§ Problem to solve
Restate the data that follows exactly as it stands, beginning with the first line and ending with the line that contains "## The chip, the cores and the metric".

'''

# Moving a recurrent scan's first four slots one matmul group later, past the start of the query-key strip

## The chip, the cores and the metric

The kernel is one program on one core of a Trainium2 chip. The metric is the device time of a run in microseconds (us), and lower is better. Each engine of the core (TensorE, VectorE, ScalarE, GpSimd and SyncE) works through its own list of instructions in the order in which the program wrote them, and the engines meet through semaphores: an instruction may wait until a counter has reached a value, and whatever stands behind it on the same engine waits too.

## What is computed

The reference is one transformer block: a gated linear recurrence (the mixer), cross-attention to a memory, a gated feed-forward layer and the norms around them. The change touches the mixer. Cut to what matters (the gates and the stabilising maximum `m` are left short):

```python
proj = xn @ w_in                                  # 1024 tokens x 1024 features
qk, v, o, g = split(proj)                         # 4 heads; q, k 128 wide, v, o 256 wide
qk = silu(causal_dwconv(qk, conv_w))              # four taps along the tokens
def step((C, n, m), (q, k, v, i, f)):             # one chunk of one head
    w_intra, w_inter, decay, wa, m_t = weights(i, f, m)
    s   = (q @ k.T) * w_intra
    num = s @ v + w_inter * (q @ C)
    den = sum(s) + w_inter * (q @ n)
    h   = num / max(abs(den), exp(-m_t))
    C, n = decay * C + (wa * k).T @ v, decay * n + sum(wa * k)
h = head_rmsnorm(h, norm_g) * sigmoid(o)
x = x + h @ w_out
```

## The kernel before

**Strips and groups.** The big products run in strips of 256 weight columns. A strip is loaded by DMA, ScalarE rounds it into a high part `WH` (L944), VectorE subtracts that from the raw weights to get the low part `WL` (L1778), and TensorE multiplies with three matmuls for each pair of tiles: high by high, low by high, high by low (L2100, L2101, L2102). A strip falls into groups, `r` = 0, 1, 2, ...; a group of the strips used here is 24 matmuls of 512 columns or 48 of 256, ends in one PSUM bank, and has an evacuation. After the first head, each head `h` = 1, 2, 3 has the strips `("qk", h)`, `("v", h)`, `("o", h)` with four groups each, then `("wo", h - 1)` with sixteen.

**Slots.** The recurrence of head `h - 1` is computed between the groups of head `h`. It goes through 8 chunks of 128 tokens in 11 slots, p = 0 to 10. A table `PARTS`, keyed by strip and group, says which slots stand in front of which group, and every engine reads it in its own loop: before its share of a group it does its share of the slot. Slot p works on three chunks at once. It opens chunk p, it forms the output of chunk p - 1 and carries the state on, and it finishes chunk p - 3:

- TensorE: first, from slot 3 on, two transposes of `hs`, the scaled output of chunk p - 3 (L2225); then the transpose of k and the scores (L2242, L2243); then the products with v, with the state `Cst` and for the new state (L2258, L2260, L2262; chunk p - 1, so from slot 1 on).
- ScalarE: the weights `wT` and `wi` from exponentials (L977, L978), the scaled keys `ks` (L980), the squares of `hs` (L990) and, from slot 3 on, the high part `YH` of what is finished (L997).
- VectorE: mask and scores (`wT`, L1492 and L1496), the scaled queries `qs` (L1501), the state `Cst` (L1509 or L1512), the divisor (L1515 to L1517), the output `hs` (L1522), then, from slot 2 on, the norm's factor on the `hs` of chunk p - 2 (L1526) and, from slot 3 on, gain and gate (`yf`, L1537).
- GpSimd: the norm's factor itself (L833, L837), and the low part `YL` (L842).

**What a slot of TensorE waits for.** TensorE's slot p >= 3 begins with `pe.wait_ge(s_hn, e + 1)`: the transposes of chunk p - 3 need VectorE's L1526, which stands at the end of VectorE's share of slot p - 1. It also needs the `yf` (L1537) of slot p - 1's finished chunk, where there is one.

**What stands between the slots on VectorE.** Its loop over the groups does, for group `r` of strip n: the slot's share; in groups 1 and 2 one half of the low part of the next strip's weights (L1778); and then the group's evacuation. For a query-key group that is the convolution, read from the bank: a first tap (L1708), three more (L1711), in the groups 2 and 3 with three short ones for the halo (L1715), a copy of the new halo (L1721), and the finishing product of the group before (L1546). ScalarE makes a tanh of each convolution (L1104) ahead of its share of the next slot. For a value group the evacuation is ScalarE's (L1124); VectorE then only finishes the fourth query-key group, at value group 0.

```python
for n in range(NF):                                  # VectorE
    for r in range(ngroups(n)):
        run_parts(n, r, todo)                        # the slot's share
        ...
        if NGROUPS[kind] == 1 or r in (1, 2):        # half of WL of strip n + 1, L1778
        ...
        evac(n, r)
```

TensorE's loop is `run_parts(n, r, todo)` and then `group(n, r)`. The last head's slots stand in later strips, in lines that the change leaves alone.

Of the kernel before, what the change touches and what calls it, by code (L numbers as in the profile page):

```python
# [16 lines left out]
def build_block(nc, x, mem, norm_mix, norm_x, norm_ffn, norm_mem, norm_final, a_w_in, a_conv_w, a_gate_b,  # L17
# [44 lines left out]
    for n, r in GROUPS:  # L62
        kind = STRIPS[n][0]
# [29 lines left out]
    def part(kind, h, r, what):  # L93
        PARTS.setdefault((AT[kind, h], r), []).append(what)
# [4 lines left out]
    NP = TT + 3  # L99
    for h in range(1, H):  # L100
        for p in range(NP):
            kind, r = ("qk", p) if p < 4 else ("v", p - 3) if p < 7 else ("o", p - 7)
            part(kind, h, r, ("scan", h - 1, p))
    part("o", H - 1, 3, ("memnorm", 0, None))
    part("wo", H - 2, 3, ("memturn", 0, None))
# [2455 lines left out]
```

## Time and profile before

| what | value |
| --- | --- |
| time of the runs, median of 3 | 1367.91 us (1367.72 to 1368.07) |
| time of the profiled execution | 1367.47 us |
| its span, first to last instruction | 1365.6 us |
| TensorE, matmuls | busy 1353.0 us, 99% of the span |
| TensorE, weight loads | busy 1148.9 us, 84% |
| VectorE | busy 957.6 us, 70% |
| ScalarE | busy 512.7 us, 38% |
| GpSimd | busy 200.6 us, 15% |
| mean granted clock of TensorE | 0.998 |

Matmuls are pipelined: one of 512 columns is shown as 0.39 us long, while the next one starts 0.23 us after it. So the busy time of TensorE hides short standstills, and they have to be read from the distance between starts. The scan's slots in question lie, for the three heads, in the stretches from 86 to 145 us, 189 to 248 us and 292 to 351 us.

'''

§ Exercise solution
# Moving a recurrent scan's first four slots one matmul group later, past the start of the query-key strip

## The chip, the cores and the metric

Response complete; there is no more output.